Records contained in a dataset
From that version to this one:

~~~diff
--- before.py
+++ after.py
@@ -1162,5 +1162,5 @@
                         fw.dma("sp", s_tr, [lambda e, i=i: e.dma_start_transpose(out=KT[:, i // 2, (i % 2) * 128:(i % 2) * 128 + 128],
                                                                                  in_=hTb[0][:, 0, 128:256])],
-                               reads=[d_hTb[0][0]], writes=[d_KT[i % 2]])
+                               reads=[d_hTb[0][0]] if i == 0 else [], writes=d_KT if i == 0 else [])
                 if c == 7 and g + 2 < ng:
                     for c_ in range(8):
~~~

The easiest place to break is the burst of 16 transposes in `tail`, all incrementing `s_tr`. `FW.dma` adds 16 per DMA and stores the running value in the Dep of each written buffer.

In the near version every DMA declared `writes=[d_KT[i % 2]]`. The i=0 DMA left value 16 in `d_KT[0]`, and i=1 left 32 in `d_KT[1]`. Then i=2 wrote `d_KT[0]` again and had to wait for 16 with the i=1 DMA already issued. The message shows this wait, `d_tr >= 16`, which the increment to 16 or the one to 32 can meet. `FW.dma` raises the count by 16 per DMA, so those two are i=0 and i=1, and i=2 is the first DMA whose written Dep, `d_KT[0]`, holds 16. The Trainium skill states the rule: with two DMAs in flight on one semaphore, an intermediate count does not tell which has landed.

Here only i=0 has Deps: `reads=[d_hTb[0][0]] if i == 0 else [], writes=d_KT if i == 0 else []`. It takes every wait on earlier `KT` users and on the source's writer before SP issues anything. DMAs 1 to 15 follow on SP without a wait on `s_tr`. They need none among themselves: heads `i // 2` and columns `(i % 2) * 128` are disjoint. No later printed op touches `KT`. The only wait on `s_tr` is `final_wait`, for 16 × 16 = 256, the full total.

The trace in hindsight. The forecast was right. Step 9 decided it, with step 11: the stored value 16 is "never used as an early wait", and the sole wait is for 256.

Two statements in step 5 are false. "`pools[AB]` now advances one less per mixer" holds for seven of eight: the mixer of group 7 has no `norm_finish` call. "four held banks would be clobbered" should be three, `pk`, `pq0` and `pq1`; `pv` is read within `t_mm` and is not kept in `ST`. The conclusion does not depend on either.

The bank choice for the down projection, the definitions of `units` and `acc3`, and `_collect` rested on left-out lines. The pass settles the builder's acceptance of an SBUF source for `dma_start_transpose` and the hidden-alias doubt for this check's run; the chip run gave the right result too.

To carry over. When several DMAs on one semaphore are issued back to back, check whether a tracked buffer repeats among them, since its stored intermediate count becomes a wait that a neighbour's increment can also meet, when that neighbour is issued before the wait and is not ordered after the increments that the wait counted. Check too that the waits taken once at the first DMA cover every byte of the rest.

[Exercise aim]: In full and verbatim, transcribe the data.

[Task response]:
From that version to this one:

~~~diff
--- before.py
+++ after.py
@@ -1162,5 +1162,5 @@
                         fw.dma("sp", s_tr, [lambda e, i=i: e.dma_start_transpose(out=KT[:, i // 2, (i % 2) * 128:(i % 2) * 128 + 128],
                                                                                  in_=hTb[0][:, 0, 128:256])],
-                               reads=[d_hTb[0][0]], writes=[d_KT[i % 2]])
+                               reads=[d_hTb[0][0]] if i == 0 else [], writes=d_KT if i == 0 else [])
                 if c == 7 and g + 2 < ng:
                     for c_ in range(8):
~~~

The easiest place to break is the burst of 16 transposes in `tail`, all incrementing `s_tr`. `FW.dma` adds 16 per DMA and stores the running value in the Dep of each written buffer.

In the near version every DMA declared `writes=[d_KT[i % 2]]`. The i=0 DMA left value 16 in `d_KT[0]`, and i=1 left 32 in `d_KT[1]`. Then i=2 wrote `d_KT[0]` again and had to wait for 16 with the i=1 DMA already issued. The message shows this wait, `d_tr >= 16`, which the increment to 16 or the one to 32 can meet. `FW.dma` raises the count by 16 per DMA, so those two are i=0 and i=1, and i=2 is the first DMA whose written Dep, `d_KT[0]`, holds 16. The Trainium skill states the rule: with two DMAs in flight on one semaphore, an intermediate count does not tell which has landed.

Here only i=0 has Deps: `reads=[d_hTb[0][0]] if i == 0 else [], writes=d_KT if i == 0 else []`. It takes every wait on earlier `KT` users and on the source's writer before SP issues anything. DMAs 1 to 15 follow on SP without a wait on `s_tr`. They need none among themselves: heads `i // 2` and columns `(i % 2) * 128` are disjoint. No later printed op touches `KT`. The only wait on `s_tr` is `final_wait`, for 16 × 16 = 256, the full total.

The trace in hindsight. The forecast was right. Step 9 decided it, with step 11: the stored value 16 is "never used as an early wait", and the sole wait is for 256.

Two statements in step 5 are false. "`pools[AB]` now advances one less per mixer" holds for seven of eight: the mixer of group 7 has no `norm_finish` call. "four held banks would be clobbered" should be three, `pk`, `pq0` and `pq1`; `pv` is read within `t_mm` and is not kept in `ST`. The conclusion does not depend on either.

The bank choice for the down projection, the definitions of `units` and `acc3`, and `_collect` rested on left-out lines. The pass settles the builder's acceptance of an SBUF source for `dma_start_transpose` and the hidden-alias doubt for this check's run; the chip run gave the right result too.

To carry over. When several DMAs on one semaphore are issued back to back, check whether a tracked buffer repeats among them, since its stored intermediate count becomes a wait that a neighbour's increment can also meet, when that neighbour is issued before the wait and is not ordered after the increments that the wait counted. Check too that the waits taken once at the first DMA cover every byte of the rest.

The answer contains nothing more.